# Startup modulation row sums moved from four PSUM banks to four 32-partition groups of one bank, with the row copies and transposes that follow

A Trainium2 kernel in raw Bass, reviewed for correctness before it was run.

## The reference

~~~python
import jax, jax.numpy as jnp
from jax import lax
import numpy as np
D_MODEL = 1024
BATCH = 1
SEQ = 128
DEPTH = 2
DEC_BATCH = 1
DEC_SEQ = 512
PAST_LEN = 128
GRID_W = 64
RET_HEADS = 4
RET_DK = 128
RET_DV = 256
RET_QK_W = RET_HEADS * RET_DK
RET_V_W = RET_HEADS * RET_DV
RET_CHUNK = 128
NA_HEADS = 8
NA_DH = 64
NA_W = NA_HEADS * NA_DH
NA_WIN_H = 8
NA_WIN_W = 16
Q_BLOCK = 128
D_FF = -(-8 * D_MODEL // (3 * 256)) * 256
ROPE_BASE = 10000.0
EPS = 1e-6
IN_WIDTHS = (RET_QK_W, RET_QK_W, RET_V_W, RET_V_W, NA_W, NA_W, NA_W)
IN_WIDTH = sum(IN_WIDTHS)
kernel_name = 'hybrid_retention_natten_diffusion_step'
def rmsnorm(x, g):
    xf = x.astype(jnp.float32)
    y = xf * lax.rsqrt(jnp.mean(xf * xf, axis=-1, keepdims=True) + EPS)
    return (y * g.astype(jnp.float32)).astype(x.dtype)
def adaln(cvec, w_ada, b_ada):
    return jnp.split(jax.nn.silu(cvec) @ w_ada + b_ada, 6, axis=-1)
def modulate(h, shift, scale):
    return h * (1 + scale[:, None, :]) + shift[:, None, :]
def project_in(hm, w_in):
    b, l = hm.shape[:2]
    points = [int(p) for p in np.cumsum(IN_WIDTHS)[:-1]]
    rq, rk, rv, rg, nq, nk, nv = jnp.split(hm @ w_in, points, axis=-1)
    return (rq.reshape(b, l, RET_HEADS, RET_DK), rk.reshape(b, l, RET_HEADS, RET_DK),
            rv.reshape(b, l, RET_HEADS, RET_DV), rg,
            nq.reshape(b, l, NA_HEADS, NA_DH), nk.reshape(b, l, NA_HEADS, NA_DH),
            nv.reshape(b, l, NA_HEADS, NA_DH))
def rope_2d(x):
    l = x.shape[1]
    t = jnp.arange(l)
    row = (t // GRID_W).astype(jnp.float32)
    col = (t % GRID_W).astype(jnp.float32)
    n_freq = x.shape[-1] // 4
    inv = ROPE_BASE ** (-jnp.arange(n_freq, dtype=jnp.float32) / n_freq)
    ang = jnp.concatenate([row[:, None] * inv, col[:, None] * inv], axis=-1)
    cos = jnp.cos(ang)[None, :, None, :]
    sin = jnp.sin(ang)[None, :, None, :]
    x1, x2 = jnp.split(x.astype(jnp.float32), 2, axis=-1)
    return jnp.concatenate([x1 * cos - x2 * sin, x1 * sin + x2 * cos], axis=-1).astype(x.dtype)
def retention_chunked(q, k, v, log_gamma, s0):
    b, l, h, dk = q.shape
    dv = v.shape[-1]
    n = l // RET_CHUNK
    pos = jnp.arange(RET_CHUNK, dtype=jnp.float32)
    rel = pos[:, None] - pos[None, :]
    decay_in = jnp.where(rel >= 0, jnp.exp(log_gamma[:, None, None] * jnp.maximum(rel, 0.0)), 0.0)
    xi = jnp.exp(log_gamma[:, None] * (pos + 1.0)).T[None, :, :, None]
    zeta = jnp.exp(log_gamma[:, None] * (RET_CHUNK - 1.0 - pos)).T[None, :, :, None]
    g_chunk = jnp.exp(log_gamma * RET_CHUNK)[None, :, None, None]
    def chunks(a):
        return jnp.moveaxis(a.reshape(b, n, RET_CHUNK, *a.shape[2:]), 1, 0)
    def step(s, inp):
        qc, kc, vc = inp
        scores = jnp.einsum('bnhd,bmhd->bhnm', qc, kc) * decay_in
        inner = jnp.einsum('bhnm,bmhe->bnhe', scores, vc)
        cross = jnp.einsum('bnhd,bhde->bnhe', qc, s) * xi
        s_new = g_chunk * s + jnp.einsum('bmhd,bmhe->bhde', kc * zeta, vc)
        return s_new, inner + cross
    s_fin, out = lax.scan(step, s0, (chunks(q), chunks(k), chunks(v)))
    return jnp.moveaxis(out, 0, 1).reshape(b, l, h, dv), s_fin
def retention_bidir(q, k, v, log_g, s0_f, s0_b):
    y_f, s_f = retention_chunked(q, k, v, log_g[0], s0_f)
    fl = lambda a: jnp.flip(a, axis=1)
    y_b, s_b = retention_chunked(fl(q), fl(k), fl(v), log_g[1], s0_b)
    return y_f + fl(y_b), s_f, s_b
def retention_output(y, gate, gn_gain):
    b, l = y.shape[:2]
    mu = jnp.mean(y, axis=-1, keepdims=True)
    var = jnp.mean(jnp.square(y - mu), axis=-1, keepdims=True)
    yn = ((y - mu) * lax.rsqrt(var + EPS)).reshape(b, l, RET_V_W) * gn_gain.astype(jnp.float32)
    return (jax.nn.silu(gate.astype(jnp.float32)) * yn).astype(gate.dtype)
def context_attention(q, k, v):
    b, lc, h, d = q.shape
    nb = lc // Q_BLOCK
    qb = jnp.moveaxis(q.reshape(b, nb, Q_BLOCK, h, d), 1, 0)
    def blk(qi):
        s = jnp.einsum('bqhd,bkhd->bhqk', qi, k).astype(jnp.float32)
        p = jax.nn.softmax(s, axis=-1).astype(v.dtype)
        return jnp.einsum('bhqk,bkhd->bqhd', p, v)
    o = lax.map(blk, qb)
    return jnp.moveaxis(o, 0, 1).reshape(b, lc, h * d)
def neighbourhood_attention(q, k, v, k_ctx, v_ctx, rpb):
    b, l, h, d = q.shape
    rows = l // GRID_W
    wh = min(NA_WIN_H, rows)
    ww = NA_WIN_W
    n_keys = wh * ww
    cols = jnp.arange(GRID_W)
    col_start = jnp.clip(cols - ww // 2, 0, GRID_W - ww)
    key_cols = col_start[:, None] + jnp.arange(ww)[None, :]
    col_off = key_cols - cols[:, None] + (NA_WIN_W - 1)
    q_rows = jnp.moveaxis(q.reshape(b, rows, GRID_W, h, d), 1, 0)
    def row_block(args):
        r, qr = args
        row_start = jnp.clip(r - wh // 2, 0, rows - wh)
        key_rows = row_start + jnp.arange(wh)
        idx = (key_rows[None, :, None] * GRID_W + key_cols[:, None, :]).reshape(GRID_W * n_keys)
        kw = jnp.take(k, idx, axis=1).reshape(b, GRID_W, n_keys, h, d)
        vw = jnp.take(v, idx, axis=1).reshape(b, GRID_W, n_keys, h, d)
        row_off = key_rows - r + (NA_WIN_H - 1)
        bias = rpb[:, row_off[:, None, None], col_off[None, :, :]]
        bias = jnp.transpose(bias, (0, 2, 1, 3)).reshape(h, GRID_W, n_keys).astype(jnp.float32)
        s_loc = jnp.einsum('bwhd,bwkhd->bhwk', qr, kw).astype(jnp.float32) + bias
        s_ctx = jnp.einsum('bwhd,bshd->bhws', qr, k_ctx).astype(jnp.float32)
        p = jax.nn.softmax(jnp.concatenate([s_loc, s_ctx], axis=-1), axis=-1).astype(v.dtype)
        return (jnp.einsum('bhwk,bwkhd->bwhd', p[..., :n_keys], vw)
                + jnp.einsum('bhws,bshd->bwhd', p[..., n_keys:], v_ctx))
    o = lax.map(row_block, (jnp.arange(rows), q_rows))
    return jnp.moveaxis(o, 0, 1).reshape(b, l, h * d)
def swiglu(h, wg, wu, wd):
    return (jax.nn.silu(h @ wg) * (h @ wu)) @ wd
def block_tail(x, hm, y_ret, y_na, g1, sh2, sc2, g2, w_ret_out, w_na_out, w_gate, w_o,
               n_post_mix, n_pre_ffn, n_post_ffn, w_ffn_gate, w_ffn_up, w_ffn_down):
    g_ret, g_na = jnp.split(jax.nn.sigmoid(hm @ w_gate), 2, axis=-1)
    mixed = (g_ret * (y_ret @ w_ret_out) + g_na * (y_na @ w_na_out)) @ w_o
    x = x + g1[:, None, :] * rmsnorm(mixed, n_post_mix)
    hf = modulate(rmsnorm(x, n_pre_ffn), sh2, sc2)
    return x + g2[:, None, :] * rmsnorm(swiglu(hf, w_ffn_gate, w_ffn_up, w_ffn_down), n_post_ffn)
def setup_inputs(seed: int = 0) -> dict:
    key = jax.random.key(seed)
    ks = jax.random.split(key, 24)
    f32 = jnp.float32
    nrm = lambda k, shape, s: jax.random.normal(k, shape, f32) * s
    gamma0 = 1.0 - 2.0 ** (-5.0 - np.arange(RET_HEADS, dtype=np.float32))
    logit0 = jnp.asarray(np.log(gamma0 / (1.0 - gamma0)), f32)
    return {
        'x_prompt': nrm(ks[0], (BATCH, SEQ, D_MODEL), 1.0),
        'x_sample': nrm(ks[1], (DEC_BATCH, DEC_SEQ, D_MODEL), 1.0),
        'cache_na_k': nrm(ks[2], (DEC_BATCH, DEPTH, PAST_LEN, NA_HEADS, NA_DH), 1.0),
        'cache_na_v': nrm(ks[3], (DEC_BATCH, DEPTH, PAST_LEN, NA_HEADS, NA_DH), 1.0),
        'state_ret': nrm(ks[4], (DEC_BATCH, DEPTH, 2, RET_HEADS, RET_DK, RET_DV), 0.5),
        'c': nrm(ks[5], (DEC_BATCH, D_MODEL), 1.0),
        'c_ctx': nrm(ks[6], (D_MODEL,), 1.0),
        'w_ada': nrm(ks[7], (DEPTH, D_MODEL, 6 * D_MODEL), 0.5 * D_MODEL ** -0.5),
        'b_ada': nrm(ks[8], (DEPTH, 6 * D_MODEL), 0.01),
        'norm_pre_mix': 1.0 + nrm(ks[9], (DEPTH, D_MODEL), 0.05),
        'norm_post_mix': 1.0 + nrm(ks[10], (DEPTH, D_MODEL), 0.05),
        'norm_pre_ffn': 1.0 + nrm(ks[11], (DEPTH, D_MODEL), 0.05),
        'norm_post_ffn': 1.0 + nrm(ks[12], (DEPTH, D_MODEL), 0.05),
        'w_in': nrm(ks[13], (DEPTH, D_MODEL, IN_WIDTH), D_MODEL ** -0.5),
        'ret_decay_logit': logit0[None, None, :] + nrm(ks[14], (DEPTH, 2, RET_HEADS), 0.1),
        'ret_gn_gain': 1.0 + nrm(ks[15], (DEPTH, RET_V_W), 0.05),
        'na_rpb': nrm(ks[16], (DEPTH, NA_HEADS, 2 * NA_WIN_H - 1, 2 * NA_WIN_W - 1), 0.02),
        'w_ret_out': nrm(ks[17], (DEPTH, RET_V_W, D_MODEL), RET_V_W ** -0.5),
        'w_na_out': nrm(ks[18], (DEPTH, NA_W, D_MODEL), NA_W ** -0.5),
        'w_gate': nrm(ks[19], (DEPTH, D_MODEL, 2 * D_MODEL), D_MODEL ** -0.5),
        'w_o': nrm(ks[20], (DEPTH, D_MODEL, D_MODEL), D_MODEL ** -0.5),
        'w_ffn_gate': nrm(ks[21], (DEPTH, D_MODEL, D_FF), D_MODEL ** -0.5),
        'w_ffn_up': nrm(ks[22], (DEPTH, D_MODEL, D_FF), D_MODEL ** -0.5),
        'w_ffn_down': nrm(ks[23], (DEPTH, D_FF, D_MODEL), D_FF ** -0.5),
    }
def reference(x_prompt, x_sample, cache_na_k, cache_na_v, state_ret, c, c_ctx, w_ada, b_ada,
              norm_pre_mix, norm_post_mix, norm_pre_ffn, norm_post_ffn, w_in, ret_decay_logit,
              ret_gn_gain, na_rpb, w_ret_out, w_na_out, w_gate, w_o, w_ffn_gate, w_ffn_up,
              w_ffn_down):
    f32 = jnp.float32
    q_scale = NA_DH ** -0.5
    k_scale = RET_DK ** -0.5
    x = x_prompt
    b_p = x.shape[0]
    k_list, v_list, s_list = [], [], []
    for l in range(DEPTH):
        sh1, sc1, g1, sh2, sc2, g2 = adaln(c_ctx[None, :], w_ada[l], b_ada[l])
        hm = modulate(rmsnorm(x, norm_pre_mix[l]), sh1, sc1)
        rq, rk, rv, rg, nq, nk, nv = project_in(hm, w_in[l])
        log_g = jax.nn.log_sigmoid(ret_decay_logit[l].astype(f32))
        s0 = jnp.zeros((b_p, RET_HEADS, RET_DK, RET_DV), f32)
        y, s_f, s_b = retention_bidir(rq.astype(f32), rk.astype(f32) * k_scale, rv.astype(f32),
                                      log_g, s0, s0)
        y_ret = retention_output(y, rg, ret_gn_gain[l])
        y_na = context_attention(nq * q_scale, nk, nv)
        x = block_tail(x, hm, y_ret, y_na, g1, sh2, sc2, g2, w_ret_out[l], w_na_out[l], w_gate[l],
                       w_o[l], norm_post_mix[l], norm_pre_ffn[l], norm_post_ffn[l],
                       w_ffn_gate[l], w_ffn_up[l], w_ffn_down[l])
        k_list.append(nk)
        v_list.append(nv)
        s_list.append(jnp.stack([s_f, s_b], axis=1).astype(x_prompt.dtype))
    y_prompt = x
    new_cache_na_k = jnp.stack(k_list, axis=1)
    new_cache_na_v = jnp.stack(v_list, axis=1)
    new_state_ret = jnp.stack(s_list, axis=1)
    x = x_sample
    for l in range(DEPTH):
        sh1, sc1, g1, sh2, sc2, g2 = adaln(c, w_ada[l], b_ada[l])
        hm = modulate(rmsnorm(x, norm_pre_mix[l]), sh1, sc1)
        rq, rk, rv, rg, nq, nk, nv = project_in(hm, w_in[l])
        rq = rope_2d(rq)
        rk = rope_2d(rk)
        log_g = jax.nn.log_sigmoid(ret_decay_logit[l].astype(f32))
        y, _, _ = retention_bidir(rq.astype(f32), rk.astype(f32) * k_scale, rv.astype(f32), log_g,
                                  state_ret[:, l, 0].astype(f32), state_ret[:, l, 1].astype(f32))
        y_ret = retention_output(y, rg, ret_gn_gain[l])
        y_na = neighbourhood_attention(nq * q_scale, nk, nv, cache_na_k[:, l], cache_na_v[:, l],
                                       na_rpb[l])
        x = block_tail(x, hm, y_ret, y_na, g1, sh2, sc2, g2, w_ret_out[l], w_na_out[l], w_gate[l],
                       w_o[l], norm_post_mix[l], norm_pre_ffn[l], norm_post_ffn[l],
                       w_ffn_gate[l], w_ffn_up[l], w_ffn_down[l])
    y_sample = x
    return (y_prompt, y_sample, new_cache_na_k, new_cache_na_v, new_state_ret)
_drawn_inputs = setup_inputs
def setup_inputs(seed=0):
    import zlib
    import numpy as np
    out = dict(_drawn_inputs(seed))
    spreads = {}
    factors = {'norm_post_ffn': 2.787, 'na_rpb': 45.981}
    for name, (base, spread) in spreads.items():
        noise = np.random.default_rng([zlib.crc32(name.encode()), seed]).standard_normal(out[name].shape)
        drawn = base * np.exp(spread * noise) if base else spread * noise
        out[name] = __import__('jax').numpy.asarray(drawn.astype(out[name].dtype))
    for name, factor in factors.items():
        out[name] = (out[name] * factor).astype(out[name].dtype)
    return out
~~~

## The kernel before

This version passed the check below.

────────────────────────────────────────

Prompt: Above this instruction are the records; retype exactly the lines from the one containing "DEC_BATCH = 1" up to and including the one containing "NA_W, NA_W, NA_W)".

Output of the exercise:
DEC_BATCH = 1
DEC_SEQ = 512
PAST_LEN = 128
GRID_W = 64
RET_HEADS = 4
RET_DK = 128
RET_DV = 256
RET_QK_W = RET_HEADS * RET_DK
RET_V_W = RET_HEADS * RET_DV
RET_CHUNK = 128
NA_HEADS = 8
NA_DH = 64
NA_W = NA_HEADS * NA_DH
NA_WIN_H = 8
NA_WIN_W = 16
Q_BLOCK = 128
D_FF = -(-8 * D_MODEL // (3 * 256)) * 256
ROPE_BASE = 10000.0
EPS = 1e-6
IN_WIDTHS = (RET_QK_W, RET_QK_W, RET_V_W, RET_V_W, NA_W, NA_W, NA_W)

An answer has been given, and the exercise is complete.